Copy word for word, please, the lines of the entries below running from the one containing "V.tensor_scalar(out=v, in0=self.total(sl), scalar1=1.0" to the one containing "min(2, nk - kc)", both ends included.

### SUPPLIED INFORMATION
++++++++++
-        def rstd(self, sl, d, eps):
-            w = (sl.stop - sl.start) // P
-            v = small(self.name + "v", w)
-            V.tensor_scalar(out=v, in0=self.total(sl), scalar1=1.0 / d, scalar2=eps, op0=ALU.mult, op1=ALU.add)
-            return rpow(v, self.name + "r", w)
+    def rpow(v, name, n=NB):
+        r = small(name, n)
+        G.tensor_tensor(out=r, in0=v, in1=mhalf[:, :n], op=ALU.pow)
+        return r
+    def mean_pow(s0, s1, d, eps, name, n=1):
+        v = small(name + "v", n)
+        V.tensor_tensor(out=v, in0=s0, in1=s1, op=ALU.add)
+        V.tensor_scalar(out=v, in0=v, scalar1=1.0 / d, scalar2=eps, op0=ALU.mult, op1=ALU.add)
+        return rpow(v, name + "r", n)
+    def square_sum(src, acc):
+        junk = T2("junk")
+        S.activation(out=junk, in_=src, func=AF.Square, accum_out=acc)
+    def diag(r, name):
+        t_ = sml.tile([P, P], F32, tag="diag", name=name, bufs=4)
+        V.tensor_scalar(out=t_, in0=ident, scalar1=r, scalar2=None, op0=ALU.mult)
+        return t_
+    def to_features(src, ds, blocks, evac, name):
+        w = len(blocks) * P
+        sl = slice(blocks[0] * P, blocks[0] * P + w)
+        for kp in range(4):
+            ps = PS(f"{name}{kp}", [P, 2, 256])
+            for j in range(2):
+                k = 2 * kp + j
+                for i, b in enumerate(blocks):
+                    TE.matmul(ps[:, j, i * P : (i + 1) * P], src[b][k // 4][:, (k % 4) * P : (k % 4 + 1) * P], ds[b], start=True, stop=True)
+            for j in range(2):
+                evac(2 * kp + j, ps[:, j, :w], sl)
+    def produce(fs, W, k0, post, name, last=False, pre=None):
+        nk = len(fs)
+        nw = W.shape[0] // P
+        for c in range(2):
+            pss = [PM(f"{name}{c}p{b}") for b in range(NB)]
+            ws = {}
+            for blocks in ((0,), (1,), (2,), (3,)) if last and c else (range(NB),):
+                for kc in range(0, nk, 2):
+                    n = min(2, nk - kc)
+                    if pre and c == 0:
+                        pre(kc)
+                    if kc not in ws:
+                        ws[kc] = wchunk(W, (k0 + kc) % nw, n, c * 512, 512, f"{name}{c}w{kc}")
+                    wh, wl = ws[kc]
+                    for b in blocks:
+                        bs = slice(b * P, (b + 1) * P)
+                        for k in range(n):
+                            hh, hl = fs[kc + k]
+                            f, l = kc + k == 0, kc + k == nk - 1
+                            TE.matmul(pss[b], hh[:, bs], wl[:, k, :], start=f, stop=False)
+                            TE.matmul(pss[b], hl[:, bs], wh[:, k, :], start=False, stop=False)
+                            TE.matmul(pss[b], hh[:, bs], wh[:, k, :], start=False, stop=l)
++++++++++
### ANSWER FOR THIS EXERCISE
-            V.tensor_scalar(out=v, in0=self.total(sl), scalar1=1.0 / d, scalar2=eps, op0=ALU.mult, op1=ALU.add)
-            return rpow(v, self.name + "r", w)
+    def rpow(v, name, n=NB):
+        r = small(name, n)
+        G.tensor_tensor(out=r, in0=v, in1=mhalf[:, :n], op=ALU.pow)
+        return r
+    def mean_pow(s0, s1, d, eps, name, n=1):
+        v = small(name + "v", n)
+        V.tensor_tensor(out=v, in0=s0, in1=s1, op=ALU.add)
+        V.tensor_scalar(out=v, in0=v, scalar1=1.0 / d, scalar2=eps, op0=ALU.mult, op1=ALU.add)
+        return rpow(v, name + "r", n)
+    def square_sum(src, acc):
+        junk = T2("junk")
+        S.activation(out=junk, in_=src, func=AF.Square, accum_out=acc)
+    def diag(r, name):
+        t_ = sml.tile([P, P], F32, tag="diag", name=name, bufs=4)
+        V.tensor_scalar(out=t_, in0=ident, scalar1=r, scalar2=None, op0=ALU.mult)
+        return t_
+    def to_features(src, ds, blocks, evac, name):
+        w = len(blocks) * P
+        sl = slice(blocks[0] * P, blocks[0] * P + w)
+        for kp in range(4):
+            ps = PS(f"{name}{kp}", [P, 2, 256])
+            for j in range(2):
+                k = 2 * kp + j
+                for i, b in enumerate(blocks):
+                    TE.matmul(ps[:, j, i * P : (i + 1) * P], src[b][k // 4][:, (k % 4) * P : (k % 4 + 1) * P], ds[b], start=True, stop=True)
+            for j in range(2):
+                evac(2 * kp + j, ps[:, j, :w], sl)
+    def produce(fs, W, k0, post, name, last=False, pre=None):
+        nk = len(fs)
+        nw = W.shape[0] // P
+        for c in range(2):
+            pss = [PM(f"{name}{c}p{b}") for b in range(NB)]
+            ws = {}
+            for blocks in ((0,), (1,), (2,), (3,)) if last and c else (range(NB),):
+                for kc in range(0, nk, 2):
+                    n = min(2, nk - kc)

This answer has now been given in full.